What you need to do:
Write only how many lines of the listing below include the string "spreads".
Data supplied START
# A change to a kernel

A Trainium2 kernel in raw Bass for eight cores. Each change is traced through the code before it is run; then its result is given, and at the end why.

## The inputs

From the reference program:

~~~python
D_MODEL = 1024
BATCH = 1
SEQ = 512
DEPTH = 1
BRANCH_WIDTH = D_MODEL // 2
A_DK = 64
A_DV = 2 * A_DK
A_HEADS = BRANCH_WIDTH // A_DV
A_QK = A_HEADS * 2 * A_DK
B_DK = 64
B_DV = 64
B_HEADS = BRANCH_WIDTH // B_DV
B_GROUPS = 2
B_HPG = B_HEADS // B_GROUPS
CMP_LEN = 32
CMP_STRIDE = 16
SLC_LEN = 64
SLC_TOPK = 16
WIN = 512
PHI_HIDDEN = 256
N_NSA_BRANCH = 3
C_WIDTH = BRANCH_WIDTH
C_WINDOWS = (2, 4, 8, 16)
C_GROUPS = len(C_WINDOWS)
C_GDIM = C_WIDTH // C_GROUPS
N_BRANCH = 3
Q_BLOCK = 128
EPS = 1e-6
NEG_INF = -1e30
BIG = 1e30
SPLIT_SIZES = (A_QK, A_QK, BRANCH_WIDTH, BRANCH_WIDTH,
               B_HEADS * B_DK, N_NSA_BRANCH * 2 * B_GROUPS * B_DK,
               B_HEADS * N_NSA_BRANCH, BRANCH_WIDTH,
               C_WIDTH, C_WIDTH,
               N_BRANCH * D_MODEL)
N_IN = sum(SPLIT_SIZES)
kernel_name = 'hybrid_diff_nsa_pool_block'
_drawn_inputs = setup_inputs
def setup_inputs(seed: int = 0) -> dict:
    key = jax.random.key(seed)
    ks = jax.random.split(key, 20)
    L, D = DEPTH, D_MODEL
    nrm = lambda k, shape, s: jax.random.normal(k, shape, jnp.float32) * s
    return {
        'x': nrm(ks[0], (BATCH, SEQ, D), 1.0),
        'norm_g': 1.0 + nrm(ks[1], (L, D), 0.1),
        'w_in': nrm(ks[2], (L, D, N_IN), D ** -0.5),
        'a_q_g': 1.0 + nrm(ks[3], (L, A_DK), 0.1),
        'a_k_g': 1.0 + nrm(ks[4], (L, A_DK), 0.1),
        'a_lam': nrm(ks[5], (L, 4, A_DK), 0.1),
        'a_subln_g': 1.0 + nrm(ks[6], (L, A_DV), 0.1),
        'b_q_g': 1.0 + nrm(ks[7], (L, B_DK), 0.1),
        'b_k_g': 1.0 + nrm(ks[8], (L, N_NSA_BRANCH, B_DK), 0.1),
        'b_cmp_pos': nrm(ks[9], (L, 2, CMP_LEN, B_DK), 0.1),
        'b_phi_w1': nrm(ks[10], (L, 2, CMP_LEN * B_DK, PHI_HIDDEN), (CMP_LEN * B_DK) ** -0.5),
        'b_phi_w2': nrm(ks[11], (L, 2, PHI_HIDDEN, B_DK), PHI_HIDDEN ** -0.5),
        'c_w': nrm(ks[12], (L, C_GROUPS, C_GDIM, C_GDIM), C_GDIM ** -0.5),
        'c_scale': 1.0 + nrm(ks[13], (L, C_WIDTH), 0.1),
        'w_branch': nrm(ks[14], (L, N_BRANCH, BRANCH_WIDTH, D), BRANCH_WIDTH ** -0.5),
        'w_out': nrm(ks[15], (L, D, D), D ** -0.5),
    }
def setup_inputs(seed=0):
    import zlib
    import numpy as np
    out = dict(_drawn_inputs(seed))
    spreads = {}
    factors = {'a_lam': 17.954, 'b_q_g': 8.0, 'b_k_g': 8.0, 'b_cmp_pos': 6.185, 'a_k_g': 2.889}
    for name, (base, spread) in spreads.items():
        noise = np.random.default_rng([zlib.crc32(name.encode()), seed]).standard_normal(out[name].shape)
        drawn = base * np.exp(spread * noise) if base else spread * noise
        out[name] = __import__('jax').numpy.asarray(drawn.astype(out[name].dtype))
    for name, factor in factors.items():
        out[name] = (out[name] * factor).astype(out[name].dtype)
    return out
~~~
Data supplied END
Solved exercise:
2